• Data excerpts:
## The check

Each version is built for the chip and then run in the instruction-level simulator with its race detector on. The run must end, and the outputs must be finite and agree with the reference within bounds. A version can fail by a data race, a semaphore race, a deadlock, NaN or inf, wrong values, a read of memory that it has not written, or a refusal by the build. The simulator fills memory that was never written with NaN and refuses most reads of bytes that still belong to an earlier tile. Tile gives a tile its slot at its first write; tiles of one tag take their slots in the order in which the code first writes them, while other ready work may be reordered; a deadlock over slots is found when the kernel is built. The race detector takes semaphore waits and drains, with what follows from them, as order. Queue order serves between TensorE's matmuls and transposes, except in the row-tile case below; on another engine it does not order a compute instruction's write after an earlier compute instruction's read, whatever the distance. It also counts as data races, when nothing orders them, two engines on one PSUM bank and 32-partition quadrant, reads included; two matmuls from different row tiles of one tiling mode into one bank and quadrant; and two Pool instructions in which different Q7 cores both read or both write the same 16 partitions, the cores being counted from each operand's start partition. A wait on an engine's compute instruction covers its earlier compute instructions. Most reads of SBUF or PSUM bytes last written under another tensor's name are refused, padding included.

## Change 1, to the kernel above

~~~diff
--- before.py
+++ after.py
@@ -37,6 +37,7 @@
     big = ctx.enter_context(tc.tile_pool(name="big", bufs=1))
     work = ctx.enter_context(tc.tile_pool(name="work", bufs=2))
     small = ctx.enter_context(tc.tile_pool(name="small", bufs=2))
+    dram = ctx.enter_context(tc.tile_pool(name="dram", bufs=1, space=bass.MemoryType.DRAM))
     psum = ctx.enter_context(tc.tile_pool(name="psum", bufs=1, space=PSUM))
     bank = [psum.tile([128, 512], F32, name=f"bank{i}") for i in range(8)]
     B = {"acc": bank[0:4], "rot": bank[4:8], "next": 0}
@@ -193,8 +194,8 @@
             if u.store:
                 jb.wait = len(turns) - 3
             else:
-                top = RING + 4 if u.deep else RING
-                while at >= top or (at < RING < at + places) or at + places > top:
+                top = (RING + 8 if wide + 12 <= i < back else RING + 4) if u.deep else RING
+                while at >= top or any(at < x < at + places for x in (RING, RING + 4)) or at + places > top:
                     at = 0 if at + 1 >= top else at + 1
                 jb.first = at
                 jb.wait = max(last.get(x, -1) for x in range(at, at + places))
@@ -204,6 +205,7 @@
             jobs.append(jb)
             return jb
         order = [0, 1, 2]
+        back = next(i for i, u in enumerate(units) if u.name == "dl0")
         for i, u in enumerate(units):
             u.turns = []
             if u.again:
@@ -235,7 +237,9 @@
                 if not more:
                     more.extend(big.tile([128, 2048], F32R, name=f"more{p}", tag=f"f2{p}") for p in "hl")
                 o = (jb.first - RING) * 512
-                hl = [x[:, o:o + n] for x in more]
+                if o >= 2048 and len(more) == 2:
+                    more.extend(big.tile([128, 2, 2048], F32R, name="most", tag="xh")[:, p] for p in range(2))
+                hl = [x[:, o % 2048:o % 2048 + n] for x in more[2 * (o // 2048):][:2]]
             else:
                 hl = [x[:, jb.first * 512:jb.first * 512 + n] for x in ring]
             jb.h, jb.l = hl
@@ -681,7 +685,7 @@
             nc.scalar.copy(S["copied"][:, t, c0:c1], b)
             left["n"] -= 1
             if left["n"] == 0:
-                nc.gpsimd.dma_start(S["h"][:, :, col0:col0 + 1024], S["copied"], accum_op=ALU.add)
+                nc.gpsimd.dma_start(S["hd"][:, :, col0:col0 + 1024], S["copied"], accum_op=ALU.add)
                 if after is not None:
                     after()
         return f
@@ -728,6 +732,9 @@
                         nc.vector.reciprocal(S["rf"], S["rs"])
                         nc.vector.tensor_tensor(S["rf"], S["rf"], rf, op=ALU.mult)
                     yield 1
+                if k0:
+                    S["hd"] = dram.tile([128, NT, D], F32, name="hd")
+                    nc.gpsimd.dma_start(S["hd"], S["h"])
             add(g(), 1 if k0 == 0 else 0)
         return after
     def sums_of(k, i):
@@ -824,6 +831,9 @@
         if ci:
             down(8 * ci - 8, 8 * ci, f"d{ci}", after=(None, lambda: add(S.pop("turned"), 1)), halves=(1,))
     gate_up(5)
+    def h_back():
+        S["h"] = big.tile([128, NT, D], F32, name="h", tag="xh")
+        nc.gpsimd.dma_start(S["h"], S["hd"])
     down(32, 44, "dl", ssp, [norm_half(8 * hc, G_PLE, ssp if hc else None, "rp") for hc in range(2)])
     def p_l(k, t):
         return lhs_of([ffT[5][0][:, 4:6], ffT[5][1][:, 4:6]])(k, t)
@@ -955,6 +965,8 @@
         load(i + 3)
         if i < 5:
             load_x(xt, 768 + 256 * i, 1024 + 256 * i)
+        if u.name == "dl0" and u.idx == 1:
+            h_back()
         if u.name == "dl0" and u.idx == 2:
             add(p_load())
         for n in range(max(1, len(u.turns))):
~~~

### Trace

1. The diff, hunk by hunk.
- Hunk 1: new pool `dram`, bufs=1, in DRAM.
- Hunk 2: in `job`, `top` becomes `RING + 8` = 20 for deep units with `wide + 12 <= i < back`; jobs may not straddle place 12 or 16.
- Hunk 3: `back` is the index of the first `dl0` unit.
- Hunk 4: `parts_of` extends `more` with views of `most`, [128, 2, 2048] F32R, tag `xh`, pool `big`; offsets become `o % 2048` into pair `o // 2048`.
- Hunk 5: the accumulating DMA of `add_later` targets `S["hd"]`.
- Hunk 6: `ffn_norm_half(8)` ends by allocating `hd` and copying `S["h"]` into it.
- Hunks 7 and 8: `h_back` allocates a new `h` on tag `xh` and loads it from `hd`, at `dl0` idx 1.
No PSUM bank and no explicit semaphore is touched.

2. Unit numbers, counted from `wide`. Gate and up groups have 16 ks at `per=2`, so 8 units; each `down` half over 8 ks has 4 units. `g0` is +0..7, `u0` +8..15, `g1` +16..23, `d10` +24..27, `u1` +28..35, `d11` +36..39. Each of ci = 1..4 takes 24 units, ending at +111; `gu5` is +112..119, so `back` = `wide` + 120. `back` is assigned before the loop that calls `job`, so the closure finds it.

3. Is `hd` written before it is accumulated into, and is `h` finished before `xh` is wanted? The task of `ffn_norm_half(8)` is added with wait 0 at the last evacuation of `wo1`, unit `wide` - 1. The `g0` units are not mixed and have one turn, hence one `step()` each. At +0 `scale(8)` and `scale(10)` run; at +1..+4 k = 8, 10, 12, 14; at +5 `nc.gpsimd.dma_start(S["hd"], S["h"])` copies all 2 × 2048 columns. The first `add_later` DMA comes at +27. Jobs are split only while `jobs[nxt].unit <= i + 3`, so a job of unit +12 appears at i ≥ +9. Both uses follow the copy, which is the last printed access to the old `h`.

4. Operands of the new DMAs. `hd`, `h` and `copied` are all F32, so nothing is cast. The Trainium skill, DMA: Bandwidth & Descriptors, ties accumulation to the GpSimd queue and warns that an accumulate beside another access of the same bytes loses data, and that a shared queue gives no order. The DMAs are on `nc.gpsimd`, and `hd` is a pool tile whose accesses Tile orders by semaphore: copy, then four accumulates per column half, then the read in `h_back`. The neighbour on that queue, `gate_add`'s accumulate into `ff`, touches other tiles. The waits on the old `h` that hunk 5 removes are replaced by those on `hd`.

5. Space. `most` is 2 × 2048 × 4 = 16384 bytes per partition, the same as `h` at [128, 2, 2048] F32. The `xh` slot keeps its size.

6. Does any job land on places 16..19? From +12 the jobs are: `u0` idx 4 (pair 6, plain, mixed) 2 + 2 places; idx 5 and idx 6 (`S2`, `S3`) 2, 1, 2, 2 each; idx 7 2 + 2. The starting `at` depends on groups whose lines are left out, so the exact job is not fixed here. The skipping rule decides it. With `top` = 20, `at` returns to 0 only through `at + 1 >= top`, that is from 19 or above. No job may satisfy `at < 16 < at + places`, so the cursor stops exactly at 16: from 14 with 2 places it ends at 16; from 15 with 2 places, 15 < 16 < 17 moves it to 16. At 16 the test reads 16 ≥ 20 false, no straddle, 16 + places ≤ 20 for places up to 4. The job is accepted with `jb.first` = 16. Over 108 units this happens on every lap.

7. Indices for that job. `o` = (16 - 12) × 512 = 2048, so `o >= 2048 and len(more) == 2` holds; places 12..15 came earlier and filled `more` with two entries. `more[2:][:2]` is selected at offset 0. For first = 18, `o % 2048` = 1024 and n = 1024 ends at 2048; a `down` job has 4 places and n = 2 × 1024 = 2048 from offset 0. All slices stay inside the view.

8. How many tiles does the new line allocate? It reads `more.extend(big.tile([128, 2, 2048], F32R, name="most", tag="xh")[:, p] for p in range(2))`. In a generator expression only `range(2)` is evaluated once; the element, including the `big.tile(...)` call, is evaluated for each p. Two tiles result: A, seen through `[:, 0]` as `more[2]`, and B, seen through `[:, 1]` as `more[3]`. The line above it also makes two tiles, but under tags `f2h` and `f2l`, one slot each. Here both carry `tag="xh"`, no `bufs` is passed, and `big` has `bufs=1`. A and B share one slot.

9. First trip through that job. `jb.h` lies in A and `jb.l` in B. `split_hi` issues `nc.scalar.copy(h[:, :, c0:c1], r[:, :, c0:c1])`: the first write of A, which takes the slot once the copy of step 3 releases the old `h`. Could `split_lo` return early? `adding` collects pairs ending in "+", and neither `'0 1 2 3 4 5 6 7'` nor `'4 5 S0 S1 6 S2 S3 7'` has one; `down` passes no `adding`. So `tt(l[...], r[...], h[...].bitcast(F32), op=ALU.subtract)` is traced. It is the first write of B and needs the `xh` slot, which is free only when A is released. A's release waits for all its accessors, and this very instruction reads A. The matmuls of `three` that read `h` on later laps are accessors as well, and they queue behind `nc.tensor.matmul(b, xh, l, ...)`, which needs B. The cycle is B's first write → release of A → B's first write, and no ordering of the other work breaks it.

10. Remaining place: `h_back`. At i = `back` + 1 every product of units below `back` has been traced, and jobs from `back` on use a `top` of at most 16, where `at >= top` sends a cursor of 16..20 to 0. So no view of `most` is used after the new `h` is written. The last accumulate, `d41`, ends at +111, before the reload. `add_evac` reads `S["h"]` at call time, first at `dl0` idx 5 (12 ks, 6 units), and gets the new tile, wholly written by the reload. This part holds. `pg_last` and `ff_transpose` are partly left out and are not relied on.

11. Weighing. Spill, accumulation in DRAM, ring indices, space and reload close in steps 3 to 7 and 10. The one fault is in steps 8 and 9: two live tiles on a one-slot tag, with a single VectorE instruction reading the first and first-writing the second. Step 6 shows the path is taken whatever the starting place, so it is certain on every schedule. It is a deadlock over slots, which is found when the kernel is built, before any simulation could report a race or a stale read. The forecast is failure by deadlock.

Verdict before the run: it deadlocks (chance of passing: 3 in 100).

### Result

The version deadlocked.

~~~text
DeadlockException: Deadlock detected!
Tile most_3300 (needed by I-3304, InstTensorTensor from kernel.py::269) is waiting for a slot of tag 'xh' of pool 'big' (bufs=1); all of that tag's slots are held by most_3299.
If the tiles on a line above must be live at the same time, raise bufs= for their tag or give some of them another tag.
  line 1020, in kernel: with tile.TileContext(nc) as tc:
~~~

---

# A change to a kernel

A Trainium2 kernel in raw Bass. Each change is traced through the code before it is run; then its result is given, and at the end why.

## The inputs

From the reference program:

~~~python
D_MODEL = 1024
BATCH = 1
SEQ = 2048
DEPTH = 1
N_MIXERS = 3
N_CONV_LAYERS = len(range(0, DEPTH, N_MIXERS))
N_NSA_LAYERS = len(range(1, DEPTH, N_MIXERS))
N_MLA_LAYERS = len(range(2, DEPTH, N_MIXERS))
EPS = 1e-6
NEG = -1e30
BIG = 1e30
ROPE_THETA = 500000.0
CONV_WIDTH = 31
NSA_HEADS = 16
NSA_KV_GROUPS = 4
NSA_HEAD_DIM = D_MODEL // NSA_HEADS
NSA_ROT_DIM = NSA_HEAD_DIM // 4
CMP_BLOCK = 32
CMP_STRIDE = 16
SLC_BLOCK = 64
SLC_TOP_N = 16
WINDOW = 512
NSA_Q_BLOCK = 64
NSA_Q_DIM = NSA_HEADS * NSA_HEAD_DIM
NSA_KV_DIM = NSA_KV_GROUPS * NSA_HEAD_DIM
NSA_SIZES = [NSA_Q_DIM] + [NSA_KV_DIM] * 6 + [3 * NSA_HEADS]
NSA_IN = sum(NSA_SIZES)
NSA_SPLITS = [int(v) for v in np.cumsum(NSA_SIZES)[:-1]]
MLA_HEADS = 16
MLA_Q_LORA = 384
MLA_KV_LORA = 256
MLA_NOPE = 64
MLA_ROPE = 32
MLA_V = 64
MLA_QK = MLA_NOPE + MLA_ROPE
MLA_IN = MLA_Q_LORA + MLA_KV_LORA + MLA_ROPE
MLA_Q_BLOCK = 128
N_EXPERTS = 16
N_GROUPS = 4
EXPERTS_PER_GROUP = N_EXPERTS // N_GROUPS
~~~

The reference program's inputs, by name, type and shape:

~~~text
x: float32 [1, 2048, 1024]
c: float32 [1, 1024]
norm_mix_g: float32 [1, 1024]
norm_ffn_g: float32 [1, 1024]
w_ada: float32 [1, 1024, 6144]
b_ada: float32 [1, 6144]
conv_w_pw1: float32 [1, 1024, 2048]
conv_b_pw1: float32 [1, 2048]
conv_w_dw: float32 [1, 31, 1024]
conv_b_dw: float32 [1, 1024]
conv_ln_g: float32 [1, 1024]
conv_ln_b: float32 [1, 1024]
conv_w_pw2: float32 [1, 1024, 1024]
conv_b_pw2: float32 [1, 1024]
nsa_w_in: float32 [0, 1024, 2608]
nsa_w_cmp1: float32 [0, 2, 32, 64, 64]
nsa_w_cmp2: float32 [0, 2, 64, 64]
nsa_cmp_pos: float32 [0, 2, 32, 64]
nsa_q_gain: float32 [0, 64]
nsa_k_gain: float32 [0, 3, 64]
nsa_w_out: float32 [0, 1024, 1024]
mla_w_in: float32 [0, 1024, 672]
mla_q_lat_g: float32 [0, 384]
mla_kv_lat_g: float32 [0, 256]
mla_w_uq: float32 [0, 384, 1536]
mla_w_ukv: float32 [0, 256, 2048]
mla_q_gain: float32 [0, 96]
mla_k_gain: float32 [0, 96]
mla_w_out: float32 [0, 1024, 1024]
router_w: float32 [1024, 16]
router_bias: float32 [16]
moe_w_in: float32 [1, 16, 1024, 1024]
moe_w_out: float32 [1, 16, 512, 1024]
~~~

• YOUR GOAL:
Output only an exact transcription of the lines above from the one with "N_CONV_LAYERS = len(range(0, DEPTH, N_MIXERS))" up to and including the one with "NSA_KV_GROUPS = 4".

• YOUR SOLUTION:
N_CONV_LAYERS = len(range(0, DEPTH, N_MIXERS))
N_NSA_LAYERS = len(range(1, DEPTH, N_MIXERS))
N_MLA_LAYERS = len(range(2, DEPTH, N_MIXERS))
EPS = 1e-6
NEG = -1e30
BIG = 1e30
ROPE_THETA = 500000.0
CONV_WIDTH = 31
NSA_HEADS = 16
NSA_KV_GROUPS = 4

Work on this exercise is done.